**TASK STATEMENT:** Nothing but the lines from the line with "simulate(): machine quiescent" to the end of the records below should appear in the answer, each exactly as given.

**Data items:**

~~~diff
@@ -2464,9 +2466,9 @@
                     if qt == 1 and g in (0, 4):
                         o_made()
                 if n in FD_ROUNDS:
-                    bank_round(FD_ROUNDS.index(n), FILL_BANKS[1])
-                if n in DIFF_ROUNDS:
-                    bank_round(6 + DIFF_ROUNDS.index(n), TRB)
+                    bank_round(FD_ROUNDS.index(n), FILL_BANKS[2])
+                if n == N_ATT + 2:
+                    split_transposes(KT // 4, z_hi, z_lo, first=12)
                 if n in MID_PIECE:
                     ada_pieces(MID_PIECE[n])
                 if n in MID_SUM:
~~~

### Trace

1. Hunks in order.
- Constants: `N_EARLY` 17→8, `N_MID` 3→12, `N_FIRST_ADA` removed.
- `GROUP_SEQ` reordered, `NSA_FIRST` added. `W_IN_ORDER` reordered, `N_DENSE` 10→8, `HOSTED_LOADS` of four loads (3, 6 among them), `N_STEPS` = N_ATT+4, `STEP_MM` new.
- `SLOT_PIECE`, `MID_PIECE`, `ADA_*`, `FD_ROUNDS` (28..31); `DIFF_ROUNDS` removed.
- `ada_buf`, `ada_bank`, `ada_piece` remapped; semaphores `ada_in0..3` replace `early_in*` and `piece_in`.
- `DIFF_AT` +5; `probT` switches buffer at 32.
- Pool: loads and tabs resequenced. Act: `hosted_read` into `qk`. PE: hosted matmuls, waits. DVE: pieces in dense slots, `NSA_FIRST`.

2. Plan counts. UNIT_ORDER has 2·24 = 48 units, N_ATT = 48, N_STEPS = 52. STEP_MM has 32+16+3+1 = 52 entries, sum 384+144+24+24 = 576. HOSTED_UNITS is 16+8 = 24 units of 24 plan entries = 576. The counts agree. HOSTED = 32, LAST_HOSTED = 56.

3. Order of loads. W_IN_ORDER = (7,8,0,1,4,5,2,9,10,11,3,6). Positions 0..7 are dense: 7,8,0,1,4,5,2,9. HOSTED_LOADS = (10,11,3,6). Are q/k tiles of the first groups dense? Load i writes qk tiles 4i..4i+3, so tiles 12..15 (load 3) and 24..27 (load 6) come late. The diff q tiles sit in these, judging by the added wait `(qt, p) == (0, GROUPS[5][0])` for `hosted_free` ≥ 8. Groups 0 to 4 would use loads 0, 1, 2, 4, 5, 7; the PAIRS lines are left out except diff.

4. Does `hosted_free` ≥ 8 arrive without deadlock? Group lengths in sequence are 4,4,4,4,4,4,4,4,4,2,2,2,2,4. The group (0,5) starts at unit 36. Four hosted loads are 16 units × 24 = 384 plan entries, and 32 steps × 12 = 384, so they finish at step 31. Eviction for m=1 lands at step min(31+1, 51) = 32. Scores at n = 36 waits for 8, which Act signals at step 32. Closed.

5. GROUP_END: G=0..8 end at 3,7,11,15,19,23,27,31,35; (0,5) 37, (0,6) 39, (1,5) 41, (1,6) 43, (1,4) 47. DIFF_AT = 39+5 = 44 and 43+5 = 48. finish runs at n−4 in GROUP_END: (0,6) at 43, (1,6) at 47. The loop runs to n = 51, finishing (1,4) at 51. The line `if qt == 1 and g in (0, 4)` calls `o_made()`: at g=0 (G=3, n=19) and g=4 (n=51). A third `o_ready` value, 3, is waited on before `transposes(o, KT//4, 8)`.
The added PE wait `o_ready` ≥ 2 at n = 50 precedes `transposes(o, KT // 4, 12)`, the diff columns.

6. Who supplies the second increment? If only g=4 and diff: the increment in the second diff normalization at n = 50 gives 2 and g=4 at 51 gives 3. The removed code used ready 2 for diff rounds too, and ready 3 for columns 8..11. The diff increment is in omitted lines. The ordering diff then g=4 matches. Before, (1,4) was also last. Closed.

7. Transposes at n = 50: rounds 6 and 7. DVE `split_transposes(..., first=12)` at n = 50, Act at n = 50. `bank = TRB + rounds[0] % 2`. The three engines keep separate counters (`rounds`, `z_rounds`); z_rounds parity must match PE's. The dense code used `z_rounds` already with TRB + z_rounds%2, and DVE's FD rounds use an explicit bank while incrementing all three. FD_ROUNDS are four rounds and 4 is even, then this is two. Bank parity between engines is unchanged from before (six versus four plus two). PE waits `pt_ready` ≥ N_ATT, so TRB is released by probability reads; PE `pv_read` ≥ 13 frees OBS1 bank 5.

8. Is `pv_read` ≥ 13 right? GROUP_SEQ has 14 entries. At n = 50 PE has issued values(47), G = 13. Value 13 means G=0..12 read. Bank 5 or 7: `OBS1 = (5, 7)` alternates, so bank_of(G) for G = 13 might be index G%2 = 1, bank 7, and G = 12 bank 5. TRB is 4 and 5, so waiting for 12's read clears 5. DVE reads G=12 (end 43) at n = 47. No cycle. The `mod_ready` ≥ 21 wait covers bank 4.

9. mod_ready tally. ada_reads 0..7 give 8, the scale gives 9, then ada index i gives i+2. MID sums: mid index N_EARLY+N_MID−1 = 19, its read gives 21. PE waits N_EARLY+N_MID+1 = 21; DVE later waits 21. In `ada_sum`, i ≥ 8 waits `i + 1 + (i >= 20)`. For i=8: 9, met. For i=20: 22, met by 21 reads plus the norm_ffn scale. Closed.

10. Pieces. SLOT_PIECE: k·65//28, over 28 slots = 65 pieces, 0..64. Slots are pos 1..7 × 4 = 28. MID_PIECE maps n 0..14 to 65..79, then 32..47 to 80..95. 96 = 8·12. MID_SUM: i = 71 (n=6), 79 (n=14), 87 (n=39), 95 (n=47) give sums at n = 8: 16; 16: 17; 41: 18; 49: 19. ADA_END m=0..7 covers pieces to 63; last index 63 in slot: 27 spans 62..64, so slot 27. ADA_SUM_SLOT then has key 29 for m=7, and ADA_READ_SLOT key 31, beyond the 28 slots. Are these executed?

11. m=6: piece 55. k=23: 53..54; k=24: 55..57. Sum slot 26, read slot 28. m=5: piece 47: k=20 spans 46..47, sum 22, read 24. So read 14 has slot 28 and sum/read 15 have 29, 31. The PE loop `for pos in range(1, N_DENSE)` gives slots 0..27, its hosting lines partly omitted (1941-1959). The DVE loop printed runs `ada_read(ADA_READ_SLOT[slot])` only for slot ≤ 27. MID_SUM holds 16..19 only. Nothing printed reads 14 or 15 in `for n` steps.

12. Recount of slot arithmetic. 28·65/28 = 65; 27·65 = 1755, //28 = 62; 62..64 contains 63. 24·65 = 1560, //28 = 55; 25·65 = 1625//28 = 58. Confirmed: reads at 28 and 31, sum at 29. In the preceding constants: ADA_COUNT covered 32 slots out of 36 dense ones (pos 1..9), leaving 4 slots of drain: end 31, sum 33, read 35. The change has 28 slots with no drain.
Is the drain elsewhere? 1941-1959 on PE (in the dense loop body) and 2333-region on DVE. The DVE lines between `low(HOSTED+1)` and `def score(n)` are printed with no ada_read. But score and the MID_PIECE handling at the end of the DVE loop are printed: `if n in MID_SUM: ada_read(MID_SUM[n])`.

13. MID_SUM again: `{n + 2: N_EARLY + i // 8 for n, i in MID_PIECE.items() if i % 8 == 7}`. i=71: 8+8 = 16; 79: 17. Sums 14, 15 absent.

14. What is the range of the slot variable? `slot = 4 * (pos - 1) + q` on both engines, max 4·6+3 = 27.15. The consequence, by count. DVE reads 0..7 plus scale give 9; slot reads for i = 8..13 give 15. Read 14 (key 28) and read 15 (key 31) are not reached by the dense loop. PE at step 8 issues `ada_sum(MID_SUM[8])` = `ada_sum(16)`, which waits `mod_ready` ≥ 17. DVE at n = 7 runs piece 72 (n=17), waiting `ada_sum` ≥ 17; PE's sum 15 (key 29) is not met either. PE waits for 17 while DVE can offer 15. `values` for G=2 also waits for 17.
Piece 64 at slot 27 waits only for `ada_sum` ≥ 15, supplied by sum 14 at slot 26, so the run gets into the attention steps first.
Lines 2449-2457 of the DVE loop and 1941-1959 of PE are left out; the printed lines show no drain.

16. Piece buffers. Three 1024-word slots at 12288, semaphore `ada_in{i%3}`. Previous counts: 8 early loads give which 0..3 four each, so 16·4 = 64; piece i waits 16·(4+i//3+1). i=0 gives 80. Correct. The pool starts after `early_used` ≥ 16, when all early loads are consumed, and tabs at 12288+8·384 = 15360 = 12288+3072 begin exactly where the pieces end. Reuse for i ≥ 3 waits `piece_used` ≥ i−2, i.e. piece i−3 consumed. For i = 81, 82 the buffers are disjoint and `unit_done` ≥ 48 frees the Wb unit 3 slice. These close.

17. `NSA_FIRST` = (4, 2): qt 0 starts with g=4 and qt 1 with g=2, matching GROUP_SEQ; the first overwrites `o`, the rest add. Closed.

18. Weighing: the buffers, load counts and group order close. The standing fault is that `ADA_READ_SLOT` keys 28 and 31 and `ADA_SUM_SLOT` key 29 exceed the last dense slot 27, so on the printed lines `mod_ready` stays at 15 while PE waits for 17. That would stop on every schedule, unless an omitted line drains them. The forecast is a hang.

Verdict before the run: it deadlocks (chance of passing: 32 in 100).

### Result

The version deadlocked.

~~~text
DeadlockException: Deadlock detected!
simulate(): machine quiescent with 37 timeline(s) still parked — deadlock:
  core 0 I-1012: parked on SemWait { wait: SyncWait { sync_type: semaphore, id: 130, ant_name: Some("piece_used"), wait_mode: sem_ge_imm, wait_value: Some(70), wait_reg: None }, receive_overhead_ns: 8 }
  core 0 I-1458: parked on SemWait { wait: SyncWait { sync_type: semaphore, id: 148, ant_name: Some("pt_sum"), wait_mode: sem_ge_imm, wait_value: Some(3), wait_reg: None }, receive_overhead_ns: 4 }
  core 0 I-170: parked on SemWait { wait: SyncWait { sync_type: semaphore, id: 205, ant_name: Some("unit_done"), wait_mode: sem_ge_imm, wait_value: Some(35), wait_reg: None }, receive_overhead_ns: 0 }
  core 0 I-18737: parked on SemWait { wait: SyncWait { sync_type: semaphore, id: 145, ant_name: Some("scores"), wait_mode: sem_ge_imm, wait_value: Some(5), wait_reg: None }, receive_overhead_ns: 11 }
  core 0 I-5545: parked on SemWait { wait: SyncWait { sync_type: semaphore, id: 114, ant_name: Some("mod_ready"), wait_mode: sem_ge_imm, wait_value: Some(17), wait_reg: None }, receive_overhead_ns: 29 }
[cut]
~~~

**TASK ANSWER:**
simulate(): machine quiescent with 37 timeline(s) still parked — deadlock:
  core 0 I-1012: parked on SemWait { wait: SyncWait { sync_type: semaphore, id: 130, ant_name: Some("piece_used"), wait_mode: sem_ge_imm, wait_value: Some(70), wait_reg: None }, receive_overhead_ns: 8 }
  core 0 I-1458: parked on SemWait { wait: SyncWait { sync_type: semaphore, id: 148, ant_name: Some("pt_sum"), wait_mode: sem_ge_imm, wait_value: Some(3), wait_reg: None }, receive_overhead_ns: 4 }
  core 0 I-170: parked on SemWait { wait: SyncWait { sync_type: semaphore, id: 205, ant_name: Some("unit_done"), wait_mode: sem_ge_imm, wait_value: Some(35), wait_reg: None }, receive_overhead_ns: 0 }
  core 0 I-18737: parked on SemWait { wait: SyncWait { sync_type: semaphore, id: 145, ant_name: Some("scores"), wait_mode: sem_ge_imm, wait_value: Some(5), wait_reg: None }, receive_overhead_ns: 11 }
  core 0 I-5545: parked on SemWait { wait: SyncWait { sync_type: semaphore, id: 114, ant_name: Some("mod_ready"), wait_mode: sem_ge_imm, wait_value: Some(17), wait_reg: None }, receive_overhead_ns: 29 }
[cut]
~~~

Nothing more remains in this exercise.